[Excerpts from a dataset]
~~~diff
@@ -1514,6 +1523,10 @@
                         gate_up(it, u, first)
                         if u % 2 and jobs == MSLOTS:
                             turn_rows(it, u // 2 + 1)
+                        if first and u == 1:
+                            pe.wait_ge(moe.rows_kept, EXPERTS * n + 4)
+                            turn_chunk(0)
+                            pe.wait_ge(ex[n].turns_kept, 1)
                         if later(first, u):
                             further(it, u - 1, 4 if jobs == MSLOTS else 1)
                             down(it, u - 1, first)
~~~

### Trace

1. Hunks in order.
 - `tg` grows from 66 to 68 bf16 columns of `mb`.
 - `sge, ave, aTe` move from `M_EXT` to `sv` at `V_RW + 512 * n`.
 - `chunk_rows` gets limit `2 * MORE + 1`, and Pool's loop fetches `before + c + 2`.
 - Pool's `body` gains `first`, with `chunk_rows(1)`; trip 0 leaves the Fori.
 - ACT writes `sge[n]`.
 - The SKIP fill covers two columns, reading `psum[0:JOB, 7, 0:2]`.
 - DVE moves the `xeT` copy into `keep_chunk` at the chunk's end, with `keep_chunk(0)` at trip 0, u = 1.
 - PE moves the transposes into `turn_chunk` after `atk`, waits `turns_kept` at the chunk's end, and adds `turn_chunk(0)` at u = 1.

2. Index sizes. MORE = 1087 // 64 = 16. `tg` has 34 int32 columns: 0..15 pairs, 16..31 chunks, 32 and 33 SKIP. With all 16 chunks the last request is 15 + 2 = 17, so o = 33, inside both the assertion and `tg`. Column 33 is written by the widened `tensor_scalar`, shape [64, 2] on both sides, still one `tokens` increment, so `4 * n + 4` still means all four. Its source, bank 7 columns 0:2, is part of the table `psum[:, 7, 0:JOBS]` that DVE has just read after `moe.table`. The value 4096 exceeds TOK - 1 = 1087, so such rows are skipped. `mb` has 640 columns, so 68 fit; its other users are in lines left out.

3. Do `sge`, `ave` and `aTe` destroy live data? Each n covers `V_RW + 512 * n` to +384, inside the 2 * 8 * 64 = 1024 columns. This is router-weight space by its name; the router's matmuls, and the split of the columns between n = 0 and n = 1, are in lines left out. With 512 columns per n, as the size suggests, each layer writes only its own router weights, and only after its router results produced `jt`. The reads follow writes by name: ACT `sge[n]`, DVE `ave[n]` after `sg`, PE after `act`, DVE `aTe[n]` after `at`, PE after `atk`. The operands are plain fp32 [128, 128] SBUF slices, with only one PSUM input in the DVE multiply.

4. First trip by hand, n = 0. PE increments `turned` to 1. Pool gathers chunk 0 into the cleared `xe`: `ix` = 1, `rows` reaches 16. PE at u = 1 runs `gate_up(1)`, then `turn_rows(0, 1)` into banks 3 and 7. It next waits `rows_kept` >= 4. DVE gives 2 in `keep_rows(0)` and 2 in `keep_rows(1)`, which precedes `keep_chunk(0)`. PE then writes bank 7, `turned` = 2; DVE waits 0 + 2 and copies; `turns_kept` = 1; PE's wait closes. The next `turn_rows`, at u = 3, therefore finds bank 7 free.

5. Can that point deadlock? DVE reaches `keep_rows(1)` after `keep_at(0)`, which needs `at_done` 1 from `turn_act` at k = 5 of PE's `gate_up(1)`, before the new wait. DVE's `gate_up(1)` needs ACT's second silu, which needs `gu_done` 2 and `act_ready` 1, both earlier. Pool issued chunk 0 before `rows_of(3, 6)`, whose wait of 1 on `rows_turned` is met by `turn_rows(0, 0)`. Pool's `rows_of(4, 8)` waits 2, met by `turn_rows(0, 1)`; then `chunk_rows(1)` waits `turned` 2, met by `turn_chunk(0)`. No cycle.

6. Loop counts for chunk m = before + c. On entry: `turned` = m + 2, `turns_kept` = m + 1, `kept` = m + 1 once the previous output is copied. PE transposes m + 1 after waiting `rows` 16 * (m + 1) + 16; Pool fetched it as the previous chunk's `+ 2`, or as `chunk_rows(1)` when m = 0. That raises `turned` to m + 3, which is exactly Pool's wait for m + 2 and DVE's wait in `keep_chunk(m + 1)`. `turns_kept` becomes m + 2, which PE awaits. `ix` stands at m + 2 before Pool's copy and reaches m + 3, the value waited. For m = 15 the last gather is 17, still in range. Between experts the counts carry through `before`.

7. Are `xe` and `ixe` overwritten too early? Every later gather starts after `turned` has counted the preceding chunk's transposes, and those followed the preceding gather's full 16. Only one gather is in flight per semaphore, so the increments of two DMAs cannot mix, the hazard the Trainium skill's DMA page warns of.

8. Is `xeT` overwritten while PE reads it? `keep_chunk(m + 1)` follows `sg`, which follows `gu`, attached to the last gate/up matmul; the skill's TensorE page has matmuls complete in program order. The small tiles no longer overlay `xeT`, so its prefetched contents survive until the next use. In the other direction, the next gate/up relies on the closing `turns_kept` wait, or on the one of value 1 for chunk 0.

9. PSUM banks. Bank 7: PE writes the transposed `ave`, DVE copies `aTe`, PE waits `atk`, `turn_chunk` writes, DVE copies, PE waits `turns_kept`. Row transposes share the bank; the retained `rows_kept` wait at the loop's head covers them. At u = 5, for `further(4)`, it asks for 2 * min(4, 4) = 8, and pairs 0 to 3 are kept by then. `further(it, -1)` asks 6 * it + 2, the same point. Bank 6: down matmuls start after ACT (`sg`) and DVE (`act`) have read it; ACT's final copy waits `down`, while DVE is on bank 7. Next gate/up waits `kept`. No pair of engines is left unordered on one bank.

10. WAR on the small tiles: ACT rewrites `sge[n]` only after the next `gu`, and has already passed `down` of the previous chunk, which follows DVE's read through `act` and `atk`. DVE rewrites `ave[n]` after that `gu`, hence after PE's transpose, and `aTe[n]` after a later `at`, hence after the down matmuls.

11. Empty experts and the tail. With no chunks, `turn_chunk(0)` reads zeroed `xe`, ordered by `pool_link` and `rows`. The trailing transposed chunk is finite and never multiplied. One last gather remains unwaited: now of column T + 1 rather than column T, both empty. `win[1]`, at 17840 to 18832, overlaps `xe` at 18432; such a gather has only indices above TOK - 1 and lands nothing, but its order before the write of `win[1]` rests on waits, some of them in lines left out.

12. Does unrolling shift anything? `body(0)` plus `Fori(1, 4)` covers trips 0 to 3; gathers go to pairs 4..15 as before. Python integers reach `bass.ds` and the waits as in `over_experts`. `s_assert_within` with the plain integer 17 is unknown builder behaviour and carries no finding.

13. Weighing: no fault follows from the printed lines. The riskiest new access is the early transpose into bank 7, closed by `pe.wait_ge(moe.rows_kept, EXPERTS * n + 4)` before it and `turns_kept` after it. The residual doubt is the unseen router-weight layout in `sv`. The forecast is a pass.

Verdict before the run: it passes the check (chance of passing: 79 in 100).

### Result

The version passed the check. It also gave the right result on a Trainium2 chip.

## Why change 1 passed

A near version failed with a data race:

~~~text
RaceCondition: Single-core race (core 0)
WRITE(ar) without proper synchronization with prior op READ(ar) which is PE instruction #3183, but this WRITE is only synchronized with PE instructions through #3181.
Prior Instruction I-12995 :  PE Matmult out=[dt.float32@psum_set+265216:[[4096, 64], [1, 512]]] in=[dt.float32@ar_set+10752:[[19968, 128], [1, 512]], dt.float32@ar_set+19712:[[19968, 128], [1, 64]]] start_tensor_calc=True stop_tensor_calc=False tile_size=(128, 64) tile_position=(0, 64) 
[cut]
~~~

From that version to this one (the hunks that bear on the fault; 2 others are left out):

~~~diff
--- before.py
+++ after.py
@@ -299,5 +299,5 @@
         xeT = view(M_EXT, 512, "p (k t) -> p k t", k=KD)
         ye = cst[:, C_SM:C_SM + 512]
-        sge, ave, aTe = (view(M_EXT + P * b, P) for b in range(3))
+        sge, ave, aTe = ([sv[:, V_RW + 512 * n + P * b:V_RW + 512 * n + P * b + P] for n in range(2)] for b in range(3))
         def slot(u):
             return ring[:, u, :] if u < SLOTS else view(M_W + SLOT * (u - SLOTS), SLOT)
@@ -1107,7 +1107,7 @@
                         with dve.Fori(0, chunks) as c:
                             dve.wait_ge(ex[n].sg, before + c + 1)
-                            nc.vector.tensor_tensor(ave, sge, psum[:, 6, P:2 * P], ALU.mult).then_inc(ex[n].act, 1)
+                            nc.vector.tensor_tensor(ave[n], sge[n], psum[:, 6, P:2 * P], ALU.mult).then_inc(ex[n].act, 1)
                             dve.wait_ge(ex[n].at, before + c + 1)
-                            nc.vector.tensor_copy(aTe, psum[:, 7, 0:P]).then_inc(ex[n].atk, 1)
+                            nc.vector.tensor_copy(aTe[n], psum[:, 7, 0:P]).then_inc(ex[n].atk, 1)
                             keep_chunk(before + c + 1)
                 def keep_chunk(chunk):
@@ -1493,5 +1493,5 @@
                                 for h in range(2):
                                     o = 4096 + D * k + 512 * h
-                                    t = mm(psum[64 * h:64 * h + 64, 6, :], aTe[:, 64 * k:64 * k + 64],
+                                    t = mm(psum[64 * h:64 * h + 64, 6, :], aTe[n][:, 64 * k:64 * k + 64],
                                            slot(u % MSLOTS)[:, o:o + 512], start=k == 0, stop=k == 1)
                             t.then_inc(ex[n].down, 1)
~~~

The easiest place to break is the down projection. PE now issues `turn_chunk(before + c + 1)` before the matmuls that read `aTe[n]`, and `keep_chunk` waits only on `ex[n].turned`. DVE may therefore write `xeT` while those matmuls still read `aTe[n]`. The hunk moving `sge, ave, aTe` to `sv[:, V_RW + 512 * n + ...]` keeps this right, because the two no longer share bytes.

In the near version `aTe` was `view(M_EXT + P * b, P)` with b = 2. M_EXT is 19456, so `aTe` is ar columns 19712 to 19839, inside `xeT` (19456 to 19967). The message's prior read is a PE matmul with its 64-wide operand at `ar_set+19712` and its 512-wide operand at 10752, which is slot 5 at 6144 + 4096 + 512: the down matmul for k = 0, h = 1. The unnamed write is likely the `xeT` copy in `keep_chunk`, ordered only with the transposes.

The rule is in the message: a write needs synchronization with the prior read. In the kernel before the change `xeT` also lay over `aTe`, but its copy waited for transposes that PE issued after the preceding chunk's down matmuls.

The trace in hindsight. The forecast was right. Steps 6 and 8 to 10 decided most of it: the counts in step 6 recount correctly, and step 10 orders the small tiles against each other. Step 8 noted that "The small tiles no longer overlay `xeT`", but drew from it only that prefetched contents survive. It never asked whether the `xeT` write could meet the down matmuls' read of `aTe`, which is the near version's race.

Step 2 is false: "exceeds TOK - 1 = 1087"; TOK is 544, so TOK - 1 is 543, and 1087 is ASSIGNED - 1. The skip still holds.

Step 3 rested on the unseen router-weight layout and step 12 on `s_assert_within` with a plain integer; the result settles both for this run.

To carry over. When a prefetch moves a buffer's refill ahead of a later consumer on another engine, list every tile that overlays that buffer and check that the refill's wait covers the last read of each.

[Problem statement] In the entries above, one line contains "grows from 66" and another contains "- DVE moves". Reproduce exactly those two lines and the lines between them, nothing else.

[Task solution]
 - `tg` grows from 66 to 68 bf16 columns of `mb`.
 - `sge, ave, aTe` move from `M_EXT` to `sv` at `V_RW + 512 * n`.
 - `chunk_rows` gets limit `2 * MORE + 1`, and Pool's loop fetches `before + c + 2`.
 - Pool's `body` gains `first`, with `chunk_rows(1)`; trip 0 leaves the Fori.
 - ACT writes `sge[n]`.
 - The SKIP fill covers two columns, reading `psum[0:JOB, 7, 0:2]`.
 - DVE moves the `xeT` copy into `keep_chunk` at the chunk's end, with `keep_chunk(0)` at trip 0, u = 1.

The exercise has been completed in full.